[Records from a dataset]
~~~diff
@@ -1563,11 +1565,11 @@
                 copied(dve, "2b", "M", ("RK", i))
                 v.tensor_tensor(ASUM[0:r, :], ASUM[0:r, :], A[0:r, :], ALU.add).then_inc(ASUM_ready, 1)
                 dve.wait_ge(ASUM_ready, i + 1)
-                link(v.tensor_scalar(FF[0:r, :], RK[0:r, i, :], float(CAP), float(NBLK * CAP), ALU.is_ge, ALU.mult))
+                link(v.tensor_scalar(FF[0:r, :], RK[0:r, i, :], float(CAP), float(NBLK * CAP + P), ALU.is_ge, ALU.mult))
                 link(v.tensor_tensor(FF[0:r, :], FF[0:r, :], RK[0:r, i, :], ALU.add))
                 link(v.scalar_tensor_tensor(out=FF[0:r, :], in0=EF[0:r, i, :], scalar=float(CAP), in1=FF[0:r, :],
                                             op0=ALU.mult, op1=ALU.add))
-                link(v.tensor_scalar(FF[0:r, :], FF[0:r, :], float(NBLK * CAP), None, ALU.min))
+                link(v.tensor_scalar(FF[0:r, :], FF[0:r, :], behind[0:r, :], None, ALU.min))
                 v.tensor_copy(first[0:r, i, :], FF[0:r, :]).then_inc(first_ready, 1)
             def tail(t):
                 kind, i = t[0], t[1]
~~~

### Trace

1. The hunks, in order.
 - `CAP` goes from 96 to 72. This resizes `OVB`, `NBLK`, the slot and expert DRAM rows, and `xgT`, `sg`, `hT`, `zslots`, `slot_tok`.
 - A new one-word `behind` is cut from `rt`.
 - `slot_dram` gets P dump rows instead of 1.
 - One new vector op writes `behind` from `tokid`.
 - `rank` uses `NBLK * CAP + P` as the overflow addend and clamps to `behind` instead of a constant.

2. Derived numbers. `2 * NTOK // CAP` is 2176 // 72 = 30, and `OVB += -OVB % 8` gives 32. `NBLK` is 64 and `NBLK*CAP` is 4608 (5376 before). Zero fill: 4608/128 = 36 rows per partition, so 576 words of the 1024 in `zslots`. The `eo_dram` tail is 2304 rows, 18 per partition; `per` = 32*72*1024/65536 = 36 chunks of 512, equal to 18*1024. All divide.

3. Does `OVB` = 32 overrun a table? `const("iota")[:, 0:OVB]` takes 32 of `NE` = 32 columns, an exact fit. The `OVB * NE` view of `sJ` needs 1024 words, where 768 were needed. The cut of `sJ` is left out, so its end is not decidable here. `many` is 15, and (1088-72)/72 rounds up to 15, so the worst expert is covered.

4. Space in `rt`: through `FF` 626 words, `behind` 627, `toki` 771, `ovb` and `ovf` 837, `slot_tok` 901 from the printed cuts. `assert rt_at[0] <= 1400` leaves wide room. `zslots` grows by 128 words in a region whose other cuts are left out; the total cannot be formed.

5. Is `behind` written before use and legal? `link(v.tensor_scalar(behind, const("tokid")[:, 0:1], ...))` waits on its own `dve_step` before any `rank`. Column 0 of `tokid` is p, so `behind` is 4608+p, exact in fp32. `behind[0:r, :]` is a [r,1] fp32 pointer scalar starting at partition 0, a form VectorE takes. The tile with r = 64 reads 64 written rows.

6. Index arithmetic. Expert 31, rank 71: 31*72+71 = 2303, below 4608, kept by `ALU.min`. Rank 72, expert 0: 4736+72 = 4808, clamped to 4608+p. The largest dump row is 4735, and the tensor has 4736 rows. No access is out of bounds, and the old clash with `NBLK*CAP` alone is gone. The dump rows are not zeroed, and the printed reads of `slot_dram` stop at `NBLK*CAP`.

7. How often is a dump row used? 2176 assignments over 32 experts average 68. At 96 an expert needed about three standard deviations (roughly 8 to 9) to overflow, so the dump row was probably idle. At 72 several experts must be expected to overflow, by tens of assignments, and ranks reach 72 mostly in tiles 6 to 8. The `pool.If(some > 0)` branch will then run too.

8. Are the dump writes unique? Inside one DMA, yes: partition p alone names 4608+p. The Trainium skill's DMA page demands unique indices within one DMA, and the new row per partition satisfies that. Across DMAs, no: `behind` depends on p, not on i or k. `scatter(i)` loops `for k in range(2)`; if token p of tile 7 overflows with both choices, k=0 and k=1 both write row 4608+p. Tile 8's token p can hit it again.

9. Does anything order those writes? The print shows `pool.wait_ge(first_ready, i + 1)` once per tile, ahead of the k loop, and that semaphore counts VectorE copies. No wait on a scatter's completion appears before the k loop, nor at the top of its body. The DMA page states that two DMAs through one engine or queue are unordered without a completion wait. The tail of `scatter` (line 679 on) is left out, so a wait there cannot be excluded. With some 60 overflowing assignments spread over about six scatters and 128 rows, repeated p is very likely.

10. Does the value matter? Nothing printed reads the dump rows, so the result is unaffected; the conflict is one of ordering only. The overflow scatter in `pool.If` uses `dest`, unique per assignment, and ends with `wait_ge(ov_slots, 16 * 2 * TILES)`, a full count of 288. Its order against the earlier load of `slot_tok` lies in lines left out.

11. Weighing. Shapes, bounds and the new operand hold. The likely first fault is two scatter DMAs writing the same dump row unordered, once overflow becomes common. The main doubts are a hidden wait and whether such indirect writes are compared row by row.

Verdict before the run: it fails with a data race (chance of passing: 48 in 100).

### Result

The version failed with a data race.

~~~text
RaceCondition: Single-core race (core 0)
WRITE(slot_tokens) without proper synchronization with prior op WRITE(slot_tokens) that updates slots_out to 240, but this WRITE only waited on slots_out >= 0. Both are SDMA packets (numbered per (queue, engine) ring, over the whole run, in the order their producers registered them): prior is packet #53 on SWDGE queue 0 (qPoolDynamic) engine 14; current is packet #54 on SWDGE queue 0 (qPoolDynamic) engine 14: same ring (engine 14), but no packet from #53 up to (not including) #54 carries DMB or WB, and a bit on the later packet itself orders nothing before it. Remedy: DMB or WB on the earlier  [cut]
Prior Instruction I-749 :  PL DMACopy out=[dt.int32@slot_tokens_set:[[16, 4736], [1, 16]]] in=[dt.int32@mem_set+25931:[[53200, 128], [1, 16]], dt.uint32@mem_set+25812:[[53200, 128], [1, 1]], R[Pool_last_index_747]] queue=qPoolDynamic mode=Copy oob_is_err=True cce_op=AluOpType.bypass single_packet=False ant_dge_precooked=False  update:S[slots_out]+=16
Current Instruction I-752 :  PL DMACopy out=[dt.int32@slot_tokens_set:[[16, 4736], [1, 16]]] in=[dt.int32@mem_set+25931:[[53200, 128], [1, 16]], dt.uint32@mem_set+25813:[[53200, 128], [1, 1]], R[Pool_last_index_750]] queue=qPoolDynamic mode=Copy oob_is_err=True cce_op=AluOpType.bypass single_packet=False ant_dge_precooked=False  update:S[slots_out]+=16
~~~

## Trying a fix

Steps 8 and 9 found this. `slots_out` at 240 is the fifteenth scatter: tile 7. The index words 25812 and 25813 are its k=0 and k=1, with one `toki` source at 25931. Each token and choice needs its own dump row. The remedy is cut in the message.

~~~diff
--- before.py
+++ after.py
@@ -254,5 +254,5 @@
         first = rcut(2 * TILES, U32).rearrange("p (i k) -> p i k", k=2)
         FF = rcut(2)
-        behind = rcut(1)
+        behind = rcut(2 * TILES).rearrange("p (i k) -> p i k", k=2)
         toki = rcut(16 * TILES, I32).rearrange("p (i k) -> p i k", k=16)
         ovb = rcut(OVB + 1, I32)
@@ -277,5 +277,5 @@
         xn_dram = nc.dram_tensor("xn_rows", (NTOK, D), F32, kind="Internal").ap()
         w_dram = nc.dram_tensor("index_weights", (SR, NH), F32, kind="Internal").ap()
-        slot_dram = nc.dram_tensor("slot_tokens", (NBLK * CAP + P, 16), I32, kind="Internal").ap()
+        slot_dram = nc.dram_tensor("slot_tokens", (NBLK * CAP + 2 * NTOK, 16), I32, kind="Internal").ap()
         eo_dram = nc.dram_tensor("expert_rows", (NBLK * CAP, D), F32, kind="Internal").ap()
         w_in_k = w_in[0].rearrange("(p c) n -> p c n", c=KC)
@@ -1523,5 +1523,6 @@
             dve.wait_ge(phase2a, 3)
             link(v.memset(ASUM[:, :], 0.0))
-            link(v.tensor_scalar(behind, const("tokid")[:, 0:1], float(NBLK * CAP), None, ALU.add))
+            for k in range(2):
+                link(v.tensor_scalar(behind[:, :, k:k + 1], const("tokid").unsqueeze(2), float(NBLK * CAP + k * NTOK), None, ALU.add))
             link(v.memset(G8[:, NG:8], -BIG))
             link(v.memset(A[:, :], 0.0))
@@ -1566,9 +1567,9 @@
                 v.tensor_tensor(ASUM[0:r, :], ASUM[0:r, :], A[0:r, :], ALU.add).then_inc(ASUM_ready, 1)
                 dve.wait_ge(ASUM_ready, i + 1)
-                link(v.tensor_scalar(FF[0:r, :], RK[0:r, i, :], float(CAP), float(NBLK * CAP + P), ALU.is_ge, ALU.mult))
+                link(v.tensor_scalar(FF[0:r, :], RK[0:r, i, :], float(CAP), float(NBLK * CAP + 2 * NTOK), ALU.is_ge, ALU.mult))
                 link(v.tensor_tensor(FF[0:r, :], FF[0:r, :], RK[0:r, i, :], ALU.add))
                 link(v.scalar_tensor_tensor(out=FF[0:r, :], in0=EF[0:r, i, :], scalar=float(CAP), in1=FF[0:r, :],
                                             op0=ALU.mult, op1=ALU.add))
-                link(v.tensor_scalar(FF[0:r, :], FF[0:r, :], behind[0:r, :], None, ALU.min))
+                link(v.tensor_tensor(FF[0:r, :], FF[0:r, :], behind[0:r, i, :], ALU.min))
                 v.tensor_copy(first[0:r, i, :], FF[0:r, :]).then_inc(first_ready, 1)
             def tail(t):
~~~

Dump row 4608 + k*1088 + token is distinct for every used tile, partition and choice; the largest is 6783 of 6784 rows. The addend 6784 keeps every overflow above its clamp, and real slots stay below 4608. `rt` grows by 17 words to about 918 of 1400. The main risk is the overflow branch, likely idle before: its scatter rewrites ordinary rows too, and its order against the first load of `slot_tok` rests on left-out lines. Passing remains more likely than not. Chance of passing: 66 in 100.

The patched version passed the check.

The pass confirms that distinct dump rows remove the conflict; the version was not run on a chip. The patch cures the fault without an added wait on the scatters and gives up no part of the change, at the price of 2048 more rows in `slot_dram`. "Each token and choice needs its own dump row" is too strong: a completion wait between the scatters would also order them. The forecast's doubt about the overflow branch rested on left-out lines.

- _What you need to do_
Word for word, restate the lines of the data above that fall between the line holding "Verdict before the" and the line holding "RaceCondition: Single-core race (core 0)", inclusive, and no other lines.

- _Written response_
Verdict before the run: it fails with a data race (chance of passing: 48 in 100).

### Result

The version failed with a data race.

~~~text
RaceCondition: Single-core race (core 0)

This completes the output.